What is being asked
Pick out the lines below that contain the string "same" and copy them all.

[Collected data]
--- --- ---

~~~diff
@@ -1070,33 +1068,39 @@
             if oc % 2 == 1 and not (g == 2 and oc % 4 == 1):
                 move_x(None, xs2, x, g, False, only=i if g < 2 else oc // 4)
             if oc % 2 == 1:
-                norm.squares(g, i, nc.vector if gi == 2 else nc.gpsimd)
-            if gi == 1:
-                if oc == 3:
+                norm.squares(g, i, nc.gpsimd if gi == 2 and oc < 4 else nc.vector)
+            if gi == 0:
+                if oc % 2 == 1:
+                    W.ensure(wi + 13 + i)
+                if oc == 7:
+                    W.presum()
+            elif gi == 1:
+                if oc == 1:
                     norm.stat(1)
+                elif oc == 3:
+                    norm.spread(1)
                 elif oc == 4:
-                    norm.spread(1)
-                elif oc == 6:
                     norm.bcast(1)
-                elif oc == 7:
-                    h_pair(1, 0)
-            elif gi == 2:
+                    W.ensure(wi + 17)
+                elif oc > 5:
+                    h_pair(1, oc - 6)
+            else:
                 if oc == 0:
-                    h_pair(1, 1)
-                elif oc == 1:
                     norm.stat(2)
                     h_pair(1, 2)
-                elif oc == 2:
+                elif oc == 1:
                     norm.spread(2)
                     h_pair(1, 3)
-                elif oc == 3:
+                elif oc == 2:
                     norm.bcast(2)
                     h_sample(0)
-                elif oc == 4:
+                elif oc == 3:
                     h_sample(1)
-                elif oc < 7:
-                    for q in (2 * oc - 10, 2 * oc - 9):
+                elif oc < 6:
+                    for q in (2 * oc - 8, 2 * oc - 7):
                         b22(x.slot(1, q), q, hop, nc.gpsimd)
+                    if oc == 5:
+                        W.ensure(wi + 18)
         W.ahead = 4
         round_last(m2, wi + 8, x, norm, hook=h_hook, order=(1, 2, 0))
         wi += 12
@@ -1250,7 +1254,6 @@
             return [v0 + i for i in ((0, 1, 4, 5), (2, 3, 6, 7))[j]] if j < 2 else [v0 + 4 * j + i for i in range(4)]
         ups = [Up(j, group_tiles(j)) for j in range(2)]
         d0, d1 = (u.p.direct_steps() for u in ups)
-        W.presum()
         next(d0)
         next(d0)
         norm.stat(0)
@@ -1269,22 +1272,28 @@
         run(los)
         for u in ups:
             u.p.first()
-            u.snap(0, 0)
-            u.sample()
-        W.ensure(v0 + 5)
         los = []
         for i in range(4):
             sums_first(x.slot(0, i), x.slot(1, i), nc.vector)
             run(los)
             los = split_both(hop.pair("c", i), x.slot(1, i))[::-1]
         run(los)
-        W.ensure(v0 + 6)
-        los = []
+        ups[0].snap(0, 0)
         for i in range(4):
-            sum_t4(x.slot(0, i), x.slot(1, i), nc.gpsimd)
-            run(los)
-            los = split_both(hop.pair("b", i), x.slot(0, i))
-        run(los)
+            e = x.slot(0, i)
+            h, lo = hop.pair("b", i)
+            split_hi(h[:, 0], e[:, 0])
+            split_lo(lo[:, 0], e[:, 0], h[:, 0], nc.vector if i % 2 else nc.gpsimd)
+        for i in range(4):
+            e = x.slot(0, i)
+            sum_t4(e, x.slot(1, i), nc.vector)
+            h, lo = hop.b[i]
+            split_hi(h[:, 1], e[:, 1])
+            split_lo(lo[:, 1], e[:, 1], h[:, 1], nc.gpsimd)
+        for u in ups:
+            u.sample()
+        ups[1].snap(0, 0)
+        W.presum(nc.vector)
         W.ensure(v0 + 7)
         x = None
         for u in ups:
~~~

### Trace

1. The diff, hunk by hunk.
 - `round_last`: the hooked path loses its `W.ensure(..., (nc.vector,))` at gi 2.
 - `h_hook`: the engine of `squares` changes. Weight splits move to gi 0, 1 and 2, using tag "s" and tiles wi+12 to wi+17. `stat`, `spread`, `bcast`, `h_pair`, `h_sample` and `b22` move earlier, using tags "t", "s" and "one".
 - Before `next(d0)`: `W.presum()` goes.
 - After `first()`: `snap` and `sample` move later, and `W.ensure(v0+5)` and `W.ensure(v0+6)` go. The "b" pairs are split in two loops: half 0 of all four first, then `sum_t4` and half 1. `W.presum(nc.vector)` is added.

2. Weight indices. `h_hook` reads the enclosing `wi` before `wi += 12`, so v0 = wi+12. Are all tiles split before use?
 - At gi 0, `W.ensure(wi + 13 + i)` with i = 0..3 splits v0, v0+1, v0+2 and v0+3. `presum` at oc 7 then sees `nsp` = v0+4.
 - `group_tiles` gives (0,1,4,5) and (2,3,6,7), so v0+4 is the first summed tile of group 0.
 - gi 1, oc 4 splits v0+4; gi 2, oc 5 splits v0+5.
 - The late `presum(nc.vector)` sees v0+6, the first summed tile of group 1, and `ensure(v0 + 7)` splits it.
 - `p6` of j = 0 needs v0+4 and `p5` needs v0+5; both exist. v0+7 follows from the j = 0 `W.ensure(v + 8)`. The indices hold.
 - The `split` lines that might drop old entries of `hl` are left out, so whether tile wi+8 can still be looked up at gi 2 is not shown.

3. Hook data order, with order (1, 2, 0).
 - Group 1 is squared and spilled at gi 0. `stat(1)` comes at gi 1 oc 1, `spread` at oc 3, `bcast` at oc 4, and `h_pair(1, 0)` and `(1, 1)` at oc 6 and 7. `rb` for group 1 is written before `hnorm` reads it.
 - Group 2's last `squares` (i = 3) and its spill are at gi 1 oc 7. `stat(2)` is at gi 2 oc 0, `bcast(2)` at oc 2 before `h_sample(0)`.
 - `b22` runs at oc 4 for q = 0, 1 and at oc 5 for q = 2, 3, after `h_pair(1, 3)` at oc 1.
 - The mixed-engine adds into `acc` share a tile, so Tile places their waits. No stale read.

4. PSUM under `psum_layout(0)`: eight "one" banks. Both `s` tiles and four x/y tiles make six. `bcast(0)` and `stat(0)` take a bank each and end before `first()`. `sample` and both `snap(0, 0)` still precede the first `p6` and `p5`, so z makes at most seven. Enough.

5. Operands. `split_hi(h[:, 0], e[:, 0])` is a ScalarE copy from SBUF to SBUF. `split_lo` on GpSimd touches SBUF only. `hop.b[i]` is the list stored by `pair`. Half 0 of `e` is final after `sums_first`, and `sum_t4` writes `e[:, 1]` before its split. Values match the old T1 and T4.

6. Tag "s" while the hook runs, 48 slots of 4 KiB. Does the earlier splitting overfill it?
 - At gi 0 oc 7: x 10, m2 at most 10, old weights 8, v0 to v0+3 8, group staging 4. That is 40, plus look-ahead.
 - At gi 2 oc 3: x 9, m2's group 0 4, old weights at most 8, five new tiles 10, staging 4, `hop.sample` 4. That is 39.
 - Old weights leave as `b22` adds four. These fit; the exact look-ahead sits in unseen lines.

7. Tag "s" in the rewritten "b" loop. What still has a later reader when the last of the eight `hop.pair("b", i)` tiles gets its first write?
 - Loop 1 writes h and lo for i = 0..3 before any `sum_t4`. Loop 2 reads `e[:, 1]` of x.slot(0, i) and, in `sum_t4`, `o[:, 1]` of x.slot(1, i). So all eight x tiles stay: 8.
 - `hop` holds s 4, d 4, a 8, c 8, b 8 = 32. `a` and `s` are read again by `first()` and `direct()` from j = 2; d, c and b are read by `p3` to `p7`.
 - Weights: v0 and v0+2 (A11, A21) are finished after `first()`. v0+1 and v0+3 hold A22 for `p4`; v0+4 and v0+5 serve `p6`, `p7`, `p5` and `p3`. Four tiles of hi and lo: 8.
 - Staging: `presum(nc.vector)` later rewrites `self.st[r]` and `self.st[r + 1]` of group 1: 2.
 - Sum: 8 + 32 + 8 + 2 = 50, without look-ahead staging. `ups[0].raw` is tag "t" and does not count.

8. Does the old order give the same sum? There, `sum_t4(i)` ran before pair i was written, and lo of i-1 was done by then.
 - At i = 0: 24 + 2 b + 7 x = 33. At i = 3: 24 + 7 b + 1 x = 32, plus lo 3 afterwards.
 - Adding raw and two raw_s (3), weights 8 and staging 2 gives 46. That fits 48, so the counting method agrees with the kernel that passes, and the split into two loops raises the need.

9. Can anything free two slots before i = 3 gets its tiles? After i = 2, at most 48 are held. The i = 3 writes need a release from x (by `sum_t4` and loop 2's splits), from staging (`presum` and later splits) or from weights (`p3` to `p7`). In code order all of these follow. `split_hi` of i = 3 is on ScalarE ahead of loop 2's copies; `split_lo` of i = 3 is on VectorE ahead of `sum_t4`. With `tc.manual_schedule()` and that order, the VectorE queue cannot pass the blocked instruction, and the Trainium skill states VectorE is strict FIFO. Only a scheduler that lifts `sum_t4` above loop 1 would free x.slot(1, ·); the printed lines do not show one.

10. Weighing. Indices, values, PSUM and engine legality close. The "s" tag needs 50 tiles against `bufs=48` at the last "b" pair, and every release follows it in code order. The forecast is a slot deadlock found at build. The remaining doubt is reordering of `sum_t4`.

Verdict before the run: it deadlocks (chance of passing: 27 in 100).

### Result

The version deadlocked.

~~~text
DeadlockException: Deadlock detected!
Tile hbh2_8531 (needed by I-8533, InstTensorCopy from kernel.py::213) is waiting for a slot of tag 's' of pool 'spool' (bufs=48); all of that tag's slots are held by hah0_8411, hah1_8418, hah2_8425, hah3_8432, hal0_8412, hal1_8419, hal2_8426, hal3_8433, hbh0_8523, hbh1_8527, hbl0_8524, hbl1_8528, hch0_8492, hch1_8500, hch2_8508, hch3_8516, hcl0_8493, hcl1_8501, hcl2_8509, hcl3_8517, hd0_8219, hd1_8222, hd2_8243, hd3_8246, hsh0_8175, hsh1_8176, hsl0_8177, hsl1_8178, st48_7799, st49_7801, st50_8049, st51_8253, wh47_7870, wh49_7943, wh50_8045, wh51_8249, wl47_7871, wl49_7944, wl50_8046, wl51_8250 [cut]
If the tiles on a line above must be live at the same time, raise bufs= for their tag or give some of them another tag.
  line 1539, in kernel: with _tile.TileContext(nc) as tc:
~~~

--- --- ---

Reply
8. Does the old order give the same sum? There, `sum_t4(i)` ran before pair i was written, and lo of i-1 was done by then.
If the tiles on a line above must be live at the same time, raise bufs= for their tag or give some of them another tag.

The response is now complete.